▸ How to complete this task
Only one portion of the data is to be written out: from the line bearing "9. The staging" through the line bearing "10. Rows counts.". Write it exactly as it appears.

(Dataset Opens)

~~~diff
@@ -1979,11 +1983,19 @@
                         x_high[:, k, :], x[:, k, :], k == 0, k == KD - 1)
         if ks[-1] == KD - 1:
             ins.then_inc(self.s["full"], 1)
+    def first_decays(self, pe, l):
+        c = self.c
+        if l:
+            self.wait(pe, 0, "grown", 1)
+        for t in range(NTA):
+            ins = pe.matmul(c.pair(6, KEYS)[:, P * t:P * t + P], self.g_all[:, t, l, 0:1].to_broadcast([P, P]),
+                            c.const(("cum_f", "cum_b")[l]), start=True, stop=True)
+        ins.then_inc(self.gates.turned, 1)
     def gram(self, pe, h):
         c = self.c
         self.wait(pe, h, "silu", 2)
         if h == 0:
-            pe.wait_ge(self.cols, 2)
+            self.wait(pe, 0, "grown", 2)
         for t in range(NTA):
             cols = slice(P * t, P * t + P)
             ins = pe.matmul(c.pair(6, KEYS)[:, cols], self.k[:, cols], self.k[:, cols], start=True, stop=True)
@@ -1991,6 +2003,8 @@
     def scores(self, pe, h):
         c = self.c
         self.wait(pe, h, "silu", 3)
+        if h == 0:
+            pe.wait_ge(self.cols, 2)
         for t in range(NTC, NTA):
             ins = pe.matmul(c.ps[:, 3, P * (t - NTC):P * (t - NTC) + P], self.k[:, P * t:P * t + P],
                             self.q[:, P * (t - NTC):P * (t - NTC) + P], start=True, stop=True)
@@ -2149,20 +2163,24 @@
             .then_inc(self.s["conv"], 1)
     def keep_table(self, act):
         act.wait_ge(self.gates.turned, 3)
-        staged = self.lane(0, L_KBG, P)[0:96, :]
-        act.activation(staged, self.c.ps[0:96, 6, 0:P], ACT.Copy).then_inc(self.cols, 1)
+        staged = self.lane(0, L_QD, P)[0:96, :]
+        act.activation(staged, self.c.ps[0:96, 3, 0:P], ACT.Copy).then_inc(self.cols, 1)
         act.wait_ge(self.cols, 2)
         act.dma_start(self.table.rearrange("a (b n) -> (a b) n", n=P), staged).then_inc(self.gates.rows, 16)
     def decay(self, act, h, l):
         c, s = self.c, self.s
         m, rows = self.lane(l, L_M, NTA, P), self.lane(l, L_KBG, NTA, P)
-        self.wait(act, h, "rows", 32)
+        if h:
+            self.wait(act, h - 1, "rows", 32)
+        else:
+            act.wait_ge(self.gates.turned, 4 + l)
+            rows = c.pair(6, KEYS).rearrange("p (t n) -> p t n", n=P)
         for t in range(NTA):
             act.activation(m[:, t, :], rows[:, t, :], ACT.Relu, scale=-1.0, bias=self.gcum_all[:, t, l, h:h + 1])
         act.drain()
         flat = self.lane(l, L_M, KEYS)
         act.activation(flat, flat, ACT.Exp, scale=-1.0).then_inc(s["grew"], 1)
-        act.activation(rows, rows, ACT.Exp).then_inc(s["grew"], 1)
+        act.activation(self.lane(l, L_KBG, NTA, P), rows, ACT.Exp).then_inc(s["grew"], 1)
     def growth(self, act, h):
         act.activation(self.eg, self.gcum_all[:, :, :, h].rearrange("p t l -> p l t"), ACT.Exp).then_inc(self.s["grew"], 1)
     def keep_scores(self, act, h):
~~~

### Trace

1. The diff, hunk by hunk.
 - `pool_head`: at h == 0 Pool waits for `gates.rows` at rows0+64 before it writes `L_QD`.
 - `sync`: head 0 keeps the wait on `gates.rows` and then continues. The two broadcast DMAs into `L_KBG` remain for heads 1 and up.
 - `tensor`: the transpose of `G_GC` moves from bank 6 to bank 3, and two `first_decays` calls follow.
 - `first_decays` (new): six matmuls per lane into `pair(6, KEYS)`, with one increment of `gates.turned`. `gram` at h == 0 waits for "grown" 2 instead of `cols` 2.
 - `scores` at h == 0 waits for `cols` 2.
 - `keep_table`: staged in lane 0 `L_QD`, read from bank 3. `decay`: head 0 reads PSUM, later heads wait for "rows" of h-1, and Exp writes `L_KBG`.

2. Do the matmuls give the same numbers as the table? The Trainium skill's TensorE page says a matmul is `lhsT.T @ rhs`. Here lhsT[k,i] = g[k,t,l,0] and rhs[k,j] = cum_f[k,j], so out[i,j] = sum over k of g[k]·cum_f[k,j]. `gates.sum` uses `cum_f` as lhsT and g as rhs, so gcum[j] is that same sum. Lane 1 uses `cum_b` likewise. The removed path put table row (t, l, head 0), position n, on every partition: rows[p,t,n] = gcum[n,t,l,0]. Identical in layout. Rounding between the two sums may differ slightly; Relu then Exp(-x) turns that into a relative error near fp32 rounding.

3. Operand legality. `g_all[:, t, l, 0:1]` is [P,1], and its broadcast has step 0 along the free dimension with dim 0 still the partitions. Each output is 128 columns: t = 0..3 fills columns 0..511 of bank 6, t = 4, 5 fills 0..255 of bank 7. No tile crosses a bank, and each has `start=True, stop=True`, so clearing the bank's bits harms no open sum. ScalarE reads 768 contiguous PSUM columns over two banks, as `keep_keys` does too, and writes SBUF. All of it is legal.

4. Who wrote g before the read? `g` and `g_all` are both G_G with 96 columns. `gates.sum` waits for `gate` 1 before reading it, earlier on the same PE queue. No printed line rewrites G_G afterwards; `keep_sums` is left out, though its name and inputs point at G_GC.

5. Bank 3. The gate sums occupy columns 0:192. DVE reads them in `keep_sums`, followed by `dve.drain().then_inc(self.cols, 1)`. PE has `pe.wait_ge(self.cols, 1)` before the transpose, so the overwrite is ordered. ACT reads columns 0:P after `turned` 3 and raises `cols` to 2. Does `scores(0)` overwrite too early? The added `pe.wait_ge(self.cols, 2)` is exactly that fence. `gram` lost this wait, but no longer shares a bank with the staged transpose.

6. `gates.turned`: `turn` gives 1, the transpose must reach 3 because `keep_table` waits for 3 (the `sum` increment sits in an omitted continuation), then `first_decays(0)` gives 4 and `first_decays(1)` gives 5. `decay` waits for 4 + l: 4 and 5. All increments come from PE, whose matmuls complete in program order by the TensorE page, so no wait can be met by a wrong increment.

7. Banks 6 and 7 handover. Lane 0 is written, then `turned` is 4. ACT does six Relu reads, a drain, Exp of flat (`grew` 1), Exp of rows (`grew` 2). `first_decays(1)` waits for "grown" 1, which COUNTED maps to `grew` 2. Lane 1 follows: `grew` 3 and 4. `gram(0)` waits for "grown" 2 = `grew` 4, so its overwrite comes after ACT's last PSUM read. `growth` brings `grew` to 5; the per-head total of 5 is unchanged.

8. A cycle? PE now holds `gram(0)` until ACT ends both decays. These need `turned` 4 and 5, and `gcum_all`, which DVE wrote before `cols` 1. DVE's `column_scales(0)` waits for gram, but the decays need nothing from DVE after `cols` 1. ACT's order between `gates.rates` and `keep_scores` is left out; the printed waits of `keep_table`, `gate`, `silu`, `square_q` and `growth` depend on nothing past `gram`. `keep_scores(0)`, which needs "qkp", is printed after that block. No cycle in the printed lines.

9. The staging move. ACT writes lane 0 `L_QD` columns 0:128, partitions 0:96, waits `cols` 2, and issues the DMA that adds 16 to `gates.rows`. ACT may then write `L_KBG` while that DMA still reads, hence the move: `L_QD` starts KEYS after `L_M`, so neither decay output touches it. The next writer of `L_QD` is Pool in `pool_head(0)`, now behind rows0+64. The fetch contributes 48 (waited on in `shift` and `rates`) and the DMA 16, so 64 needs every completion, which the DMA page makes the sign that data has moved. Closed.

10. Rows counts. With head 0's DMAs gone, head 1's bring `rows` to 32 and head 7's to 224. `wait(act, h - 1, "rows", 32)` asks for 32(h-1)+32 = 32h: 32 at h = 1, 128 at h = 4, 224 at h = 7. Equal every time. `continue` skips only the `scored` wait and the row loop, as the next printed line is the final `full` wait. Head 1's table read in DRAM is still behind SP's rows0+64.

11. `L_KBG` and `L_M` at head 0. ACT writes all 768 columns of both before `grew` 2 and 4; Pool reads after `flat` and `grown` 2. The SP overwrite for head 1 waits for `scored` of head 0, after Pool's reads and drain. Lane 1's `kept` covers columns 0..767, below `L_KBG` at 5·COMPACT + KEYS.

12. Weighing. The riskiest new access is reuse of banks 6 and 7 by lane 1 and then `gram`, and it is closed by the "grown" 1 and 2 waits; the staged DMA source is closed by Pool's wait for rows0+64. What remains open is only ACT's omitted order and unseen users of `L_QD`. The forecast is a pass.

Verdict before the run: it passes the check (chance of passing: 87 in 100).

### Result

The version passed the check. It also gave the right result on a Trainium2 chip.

(Dataset Closes)

▸ Answer to the exercise
9. The staging move. ACT writes lane 0 `L_QD` columns 0:128, partitions 0:96, waits `cols` 2, and issues the DMA that adds 16 to `gates.rows`. ACT may then write `L_KBG` while that DMA still reads, hence the move: `L_QD` starts KEYS after `L_M`, so neither decay output touches it. The next writer of `L_QD` is Pool in `pool_head(0)`, now behind rows0+64. The fetch contributes 48 (waited on in `shift` and `rates`) and the DMA 16, so 64 needs every completion, which the DMA page makes the sign that data has moved. Closed.

10. Rows counts. With head 0's DMAs gone, head 1's bring `rows` to 32 and head 7's to 224. `wait(act, h - 1, "rows", 32)` asks for 32(h-1)+32 = 32h: 32 at h = 1, 128 at h = 4, 224 at h = 7. Equal every time. `continue` skips only the `scored` wait and the row loop, as the next printed line is the final `full` wait. Head 1's table read in DRAM is still behind SP's rows0+64.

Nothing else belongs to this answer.